### WHAT NEEDS TO BE DONE
Of the lines below, report only those that contain "zlib".

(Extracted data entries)
-------------------------

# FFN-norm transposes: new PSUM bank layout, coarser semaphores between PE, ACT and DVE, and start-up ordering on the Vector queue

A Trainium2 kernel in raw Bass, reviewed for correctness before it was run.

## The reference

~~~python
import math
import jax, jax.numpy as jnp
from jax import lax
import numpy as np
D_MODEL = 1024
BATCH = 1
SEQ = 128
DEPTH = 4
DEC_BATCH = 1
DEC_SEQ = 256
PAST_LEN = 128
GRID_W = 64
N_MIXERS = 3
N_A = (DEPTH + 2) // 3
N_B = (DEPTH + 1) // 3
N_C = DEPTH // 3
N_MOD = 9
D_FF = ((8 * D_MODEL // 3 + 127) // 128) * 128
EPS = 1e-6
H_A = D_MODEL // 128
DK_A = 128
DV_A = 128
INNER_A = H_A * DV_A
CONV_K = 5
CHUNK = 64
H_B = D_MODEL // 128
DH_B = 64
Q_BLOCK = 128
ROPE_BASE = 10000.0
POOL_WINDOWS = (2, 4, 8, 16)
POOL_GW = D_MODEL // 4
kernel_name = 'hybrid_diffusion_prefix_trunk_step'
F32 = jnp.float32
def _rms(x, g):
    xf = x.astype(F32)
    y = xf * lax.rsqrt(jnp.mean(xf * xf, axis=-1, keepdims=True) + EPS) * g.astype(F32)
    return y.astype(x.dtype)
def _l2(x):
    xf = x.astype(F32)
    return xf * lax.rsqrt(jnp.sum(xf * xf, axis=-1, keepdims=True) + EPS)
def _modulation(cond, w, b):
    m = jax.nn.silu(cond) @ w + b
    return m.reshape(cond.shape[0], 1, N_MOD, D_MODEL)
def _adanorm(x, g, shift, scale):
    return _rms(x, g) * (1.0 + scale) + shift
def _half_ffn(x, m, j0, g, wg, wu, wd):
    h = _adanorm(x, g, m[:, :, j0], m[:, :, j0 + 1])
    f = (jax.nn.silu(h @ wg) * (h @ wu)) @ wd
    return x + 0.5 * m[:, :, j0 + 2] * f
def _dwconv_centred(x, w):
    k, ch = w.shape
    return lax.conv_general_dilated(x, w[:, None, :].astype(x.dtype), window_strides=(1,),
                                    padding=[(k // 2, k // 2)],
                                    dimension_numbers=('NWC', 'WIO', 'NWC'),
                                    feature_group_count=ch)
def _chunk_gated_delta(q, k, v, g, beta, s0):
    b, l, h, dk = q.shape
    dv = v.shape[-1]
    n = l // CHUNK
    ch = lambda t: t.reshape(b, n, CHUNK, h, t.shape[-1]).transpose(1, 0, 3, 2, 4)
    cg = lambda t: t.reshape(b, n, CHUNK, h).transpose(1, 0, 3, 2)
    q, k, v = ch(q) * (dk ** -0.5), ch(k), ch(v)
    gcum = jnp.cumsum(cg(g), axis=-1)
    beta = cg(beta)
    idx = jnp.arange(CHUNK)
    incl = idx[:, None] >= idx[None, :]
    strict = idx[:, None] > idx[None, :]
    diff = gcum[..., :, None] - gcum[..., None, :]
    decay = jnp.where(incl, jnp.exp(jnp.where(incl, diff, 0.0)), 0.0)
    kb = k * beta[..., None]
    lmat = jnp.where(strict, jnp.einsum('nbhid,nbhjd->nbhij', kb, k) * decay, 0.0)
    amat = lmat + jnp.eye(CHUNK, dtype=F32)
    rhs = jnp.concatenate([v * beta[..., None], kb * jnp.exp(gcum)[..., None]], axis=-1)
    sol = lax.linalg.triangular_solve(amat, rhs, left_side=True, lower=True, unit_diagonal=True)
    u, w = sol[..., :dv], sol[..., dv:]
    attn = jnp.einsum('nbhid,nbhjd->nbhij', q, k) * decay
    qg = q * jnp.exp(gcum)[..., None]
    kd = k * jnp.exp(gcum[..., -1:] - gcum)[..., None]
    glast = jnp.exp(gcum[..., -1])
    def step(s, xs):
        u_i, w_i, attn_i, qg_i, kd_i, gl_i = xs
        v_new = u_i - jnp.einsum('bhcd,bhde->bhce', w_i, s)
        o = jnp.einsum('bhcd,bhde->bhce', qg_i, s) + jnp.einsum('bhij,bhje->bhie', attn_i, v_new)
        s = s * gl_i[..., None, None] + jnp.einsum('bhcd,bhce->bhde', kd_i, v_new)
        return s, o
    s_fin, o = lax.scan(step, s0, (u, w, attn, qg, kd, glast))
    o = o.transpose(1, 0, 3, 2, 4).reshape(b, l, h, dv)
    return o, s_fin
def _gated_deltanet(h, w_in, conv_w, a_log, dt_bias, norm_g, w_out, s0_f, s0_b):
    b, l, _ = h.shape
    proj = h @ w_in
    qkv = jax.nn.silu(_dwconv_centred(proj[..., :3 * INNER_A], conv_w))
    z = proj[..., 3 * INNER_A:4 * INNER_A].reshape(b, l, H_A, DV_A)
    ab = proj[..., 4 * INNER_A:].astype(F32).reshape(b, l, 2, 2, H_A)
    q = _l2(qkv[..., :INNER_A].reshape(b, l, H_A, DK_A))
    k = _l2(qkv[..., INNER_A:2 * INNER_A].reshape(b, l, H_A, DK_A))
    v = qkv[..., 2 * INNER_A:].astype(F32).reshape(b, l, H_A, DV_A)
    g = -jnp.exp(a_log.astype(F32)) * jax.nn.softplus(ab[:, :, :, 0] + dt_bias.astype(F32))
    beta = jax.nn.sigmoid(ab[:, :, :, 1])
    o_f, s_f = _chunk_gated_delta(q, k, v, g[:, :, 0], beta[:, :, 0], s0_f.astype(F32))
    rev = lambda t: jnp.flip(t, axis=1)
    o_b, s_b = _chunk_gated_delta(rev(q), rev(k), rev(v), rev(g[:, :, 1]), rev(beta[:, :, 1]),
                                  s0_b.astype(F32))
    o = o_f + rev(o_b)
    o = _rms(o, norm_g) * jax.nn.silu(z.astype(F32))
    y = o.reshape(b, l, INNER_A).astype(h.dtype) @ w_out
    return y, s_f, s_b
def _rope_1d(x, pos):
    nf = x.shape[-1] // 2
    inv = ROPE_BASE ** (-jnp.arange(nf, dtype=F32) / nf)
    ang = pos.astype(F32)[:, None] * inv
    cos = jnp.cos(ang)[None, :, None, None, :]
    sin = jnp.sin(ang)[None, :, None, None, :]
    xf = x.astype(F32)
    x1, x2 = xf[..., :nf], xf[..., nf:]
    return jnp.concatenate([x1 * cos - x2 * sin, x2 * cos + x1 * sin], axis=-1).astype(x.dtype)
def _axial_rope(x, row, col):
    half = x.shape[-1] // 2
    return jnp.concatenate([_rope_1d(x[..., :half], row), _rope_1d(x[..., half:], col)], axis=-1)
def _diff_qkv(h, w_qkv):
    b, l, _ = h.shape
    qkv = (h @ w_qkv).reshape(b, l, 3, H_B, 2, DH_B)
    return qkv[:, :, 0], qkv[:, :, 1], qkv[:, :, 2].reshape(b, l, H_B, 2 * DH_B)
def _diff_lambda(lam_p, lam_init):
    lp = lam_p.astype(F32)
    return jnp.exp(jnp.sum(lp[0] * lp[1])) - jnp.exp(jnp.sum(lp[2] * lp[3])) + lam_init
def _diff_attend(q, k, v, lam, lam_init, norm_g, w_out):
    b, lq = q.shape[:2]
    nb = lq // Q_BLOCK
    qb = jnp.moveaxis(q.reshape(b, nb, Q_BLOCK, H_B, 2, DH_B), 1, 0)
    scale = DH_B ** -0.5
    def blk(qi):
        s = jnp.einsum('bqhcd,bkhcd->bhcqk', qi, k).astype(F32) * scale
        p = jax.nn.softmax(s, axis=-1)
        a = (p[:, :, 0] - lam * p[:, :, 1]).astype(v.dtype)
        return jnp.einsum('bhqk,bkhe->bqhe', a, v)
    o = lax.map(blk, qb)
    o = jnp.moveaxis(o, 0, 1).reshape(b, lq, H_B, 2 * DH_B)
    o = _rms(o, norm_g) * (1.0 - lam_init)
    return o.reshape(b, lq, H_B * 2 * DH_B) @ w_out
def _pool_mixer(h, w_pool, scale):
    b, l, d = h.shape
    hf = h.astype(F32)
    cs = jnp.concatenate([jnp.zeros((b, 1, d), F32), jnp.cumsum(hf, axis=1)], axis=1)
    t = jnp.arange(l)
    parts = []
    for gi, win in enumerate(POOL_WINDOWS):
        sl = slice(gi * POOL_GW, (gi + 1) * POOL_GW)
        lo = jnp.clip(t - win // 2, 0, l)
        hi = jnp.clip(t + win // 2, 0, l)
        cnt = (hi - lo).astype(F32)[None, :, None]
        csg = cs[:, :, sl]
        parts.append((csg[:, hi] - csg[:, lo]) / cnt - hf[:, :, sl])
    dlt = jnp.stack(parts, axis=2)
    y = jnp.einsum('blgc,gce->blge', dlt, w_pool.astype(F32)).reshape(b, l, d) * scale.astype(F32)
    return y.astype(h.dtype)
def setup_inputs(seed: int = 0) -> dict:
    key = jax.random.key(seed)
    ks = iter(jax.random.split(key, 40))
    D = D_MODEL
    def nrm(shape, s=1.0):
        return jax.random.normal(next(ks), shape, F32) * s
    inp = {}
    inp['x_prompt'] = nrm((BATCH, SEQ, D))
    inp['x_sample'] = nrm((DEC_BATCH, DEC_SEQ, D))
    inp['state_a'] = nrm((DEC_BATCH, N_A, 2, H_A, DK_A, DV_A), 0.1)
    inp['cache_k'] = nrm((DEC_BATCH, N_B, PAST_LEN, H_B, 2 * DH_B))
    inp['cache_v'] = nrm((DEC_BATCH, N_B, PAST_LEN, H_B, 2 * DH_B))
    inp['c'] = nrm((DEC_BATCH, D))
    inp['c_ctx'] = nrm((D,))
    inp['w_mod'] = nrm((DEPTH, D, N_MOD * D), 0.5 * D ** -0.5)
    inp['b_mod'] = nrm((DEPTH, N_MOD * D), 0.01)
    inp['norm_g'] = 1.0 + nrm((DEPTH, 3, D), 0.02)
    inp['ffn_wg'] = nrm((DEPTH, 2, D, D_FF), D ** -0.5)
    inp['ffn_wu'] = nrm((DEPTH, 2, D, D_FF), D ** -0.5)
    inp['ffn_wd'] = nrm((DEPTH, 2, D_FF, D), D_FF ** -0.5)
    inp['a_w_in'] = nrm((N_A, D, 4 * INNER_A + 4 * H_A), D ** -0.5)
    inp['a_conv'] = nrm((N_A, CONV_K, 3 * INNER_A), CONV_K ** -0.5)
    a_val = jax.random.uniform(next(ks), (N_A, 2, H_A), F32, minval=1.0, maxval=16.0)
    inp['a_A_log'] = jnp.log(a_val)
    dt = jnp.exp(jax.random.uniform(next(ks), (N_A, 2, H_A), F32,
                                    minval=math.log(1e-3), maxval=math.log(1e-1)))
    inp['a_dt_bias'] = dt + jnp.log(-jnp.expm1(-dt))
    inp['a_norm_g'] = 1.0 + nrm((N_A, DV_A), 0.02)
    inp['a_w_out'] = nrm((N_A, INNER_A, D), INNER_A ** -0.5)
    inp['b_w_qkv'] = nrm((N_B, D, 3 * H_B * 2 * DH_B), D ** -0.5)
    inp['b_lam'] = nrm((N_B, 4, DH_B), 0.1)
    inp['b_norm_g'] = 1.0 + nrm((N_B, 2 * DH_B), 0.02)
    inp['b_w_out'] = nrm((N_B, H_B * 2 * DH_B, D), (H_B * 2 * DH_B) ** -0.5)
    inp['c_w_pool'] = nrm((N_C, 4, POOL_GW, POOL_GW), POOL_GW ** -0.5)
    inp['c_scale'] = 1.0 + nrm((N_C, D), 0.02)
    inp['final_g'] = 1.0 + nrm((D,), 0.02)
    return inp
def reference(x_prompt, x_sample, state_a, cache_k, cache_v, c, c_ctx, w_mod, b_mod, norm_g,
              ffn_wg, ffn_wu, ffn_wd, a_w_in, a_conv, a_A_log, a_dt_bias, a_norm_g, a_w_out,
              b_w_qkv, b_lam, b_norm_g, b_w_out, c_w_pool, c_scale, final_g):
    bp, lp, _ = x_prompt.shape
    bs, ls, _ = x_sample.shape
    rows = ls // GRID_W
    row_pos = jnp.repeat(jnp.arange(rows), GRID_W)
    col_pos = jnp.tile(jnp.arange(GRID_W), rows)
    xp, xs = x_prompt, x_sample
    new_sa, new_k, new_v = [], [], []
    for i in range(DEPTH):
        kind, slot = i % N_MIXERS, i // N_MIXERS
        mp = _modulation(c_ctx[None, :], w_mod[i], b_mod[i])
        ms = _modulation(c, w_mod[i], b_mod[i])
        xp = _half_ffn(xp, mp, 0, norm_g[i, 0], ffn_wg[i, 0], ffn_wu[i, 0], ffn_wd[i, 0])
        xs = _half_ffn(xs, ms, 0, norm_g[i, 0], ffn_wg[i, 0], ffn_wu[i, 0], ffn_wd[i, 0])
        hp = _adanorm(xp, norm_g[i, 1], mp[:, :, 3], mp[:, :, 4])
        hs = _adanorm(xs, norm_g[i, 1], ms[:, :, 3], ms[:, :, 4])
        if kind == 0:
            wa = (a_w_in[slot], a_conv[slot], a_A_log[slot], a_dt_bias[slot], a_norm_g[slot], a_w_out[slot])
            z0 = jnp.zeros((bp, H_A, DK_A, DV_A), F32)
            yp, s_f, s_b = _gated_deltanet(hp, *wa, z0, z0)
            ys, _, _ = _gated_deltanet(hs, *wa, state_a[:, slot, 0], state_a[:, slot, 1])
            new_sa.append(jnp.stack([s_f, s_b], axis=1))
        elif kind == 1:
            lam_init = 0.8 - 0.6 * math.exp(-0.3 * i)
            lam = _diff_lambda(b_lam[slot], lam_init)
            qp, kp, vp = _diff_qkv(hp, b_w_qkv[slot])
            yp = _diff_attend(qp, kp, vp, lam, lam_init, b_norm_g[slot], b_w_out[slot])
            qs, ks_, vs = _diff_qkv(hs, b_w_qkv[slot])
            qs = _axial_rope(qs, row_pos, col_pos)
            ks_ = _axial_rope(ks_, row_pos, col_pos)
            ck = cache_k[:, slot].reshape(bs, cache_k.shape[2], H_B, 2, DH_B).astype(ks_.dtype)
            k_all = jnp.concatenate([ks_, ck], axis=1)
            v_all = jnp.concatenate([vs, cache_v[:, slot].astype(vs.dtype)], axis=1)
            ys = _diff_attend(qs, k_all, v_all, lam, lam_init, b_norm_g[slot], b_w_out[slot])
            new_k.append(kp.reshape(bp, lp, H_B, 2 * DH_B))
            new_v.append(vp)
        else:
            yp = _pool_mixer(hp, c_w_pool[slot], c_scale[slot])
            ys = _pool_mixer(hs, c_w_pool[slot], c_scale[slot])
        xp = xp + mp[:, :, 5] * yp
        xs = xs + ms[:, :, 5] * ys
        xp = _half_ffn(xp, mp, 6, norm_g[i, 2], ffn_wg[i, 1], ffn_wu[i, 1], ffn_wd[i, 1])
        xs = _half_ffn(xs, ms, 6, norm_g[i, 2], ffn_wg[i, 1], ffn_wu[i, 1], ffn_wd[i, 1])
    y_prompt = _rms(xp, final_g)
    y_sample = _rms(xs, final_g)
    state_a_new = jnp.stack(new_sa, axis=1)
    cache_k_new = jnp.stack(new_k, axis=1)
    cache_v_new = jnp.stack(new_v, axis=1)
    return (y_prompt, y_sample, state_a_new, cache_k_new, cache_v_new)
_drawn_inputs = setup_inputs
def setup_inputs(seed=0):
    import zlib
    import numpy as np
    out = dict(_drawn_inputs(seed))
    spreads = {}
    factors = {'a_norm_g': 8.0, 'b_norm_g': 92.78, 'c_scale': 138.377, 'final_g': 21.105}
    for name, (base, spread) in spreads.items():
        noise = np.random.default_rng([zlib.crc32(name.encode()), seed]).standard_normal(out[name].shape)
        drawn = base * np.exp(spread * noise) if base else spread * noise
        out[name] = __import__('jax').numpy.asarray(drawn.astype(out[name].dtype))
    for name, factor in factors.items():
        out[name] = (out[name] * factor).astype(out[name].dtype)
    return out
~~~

-------------------------

### SOLUTION BELOW
    import zlib
        noise = np.random.default_rng([zlib.crc32(name.encode()), seed]).standard_normal(out[name].shape)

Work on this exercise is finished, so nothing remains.